→ **Your instructions**
The lines below are to be quoted exactly, from the first through the one that contains "- The driver opens phases.".

****

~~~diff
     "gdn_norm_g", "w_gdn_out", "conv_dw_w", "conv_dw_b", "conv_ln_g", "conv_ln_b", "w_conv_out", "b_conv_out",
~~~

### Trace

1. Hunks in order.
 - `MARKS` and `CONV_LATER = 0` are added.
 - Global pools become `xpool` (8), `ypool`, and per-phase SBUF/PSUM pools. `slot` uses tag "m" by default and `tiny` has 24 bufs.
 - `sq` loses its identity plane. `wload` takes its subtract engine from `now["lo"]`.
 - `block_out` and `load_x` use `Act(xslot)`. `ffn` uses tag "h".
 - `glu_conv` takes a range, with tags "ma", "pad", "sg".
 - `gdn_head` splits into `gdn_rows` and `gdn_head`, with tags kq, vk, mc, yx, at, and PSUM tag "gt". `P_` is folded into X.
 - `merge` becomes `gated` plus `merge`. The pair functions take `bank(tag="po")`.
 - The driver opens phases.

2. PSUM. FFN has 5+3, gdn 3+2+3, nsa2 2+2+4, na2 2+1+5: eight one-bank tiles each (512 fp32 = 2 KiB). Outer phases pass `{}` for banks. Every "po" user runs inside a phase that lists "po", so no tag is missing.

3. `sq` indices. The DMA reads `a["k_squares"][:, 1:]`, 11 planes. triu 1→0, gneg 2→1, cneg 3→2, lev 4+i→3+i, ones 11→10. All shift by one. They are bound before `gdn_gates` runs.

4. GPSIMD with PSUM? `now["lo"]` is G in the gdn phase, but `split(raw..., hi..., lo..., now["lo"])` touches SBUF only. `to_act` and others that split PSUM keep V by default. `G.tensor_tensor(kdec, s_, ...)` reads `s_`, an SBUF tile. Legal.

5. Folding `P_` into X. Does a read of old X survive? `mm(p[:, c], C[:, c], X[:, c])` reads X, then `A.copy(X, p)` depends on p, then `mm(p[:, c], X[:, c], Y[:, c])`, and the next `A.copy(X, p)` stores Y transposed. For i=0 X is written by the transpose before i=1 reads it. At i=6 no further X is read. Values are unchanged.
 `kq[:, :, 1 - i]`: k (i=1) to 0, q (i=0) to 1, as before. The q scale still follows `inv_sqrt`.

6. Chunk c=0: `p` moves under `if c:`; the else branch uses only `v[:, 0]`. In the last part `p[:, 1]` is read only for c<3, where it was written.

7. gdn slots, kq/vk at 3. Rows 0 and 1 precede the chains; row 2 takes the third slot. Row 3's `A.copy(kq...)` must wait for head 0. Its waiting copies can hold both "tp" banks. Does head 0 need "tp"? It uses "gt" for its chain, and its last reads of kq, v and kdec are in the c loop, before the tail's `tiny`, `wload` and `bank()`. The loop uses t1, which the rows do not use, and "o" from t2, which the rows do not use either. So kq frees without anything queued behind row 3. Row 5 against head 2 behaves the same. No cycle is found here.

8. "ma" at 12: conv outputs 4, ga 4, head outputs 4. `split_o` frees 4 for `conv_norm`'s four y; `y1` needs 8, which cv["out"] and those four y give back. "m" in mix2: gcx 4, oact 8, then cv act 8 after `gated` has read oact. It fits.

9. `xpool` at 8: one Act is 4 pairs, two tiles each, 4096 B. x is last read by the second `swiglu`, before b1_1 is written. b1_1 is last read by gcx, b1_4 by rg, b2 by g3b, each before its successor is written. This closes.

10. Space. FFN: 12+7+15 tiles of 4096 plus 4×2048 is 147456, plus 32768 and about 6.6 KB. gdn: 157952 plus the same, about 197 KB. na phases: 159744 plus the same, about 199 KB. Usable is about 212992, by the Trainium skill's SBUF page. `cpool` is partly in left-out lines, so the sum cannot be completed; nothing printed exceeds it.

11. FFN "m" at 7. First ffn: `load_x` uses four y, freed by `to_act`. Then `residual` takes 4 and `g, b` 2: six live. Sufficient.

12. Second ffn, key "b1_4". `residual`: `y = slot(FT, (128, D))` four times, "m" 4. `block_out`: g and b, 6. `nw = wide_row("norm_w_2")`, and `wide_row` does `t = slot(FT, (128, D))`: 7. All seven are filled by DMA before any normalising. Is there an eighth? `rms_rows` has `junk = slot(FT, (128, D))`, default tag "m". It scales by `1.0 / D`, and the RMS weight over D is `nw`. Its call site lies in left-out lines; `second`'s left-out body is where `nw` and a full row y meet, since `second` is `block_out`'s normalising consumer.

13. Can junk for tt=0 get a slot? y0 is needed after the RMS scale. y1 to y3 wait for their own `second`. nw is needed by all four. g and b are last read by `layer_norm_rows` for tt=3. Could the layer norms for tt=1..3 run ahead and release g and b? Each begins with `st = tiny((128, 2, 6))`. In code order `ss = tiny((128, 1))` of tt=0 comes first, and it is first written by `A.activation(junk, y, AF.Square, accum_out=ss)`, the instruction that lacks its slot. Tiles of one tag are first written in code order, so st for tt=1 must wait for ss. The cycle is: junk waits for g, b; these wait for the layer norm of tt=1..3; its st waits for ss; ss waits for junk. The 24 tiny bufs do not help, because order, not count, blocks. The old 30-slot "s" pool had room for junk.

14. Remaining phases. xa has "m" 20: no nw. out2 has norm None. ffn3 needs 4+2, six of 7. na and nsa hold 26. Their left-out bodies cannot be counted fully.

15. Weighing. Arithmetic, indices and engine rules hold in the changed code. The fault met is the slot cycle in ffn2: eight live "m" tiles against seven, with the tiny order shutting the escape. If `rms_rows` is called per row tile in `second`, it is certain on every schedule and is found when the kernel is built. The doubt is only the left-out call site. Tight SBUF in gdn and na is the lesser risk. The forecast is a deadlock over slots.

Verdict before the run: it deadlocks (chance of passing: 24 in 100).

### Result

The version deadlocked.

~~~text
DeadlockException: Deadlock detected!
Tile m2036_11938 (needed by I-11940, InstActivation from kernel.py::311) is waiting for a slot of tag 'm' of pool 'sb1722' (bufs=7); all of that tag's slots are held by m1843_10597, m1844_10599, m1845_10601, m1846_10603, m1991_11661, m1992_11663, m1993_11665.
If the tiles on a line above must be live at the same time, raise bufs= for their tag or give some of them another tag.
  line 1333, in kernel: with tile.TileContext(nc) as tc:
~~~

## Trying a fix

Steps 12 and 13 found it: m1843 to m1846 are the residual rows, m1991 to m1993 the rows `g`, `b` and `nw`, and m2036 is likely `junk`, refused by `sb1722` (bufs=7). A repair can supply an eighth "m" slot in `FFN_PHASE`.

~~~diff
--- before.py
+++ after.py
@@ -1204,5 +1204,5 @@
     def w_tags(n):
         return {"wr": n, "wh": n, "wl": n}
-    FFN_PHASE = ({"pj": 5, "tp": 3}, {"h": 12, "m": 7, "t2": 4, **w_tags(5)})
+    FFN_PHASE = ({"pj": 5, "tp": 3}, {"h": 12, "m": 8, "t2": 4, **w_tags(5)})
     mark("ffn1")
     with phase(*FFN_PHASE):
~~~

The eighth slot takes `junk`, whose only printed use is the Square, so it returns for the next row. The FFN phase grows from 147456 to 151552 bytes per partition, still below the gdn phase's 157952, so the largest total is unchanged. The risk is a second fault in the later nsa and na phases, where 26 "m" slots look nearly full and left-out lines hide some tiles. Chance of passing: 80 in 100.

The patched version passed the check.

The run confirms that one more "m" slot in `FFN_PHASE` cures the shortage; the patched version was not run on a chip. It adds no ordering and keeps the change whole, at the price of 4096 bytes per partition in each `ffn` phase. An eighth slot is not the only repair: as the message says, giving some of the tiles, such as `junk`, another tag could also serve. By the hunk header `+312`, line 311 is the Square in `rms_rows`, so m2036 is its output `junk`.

****

→ **Output**
~~~diff
     "gdn_norm_g", "w_gdn_out", "conv_dw_w", "conv_dw_b", "conv_ln_g", "conv_ln_b", "w_conv_out", "b_conv_out",
~~~

### Trace

1. Hunks in order.
 - `MARKS` and `CONV_LATER = 0` are added.
 - Global pools become `xpool` (8), `ypool`, and per-phase SBUF/PSUM pools. `slot` uses tag "m" by default and `tiny` has 24 bufs.
 - `sq` loses its identity plane. `wload` takes its subtract engine from `now["lo"]`.
 - `block_out` and `load_x` use `Act(xslot)`. `ffn` uses tag "h".
 - `glu_conv` takes a range, with tags "ma", "pad", "sg".
 - `gdn_head` splits into `gdn_rows` and `gdn_head`, with tags kq, vk, mc, yx, at, and PSUM tag "gt". `P_` is folded into X.
 - `merge` becomes `gated` plus `merge`. The pair functions take `bank(tag="po")`.
 - The driver opens phases.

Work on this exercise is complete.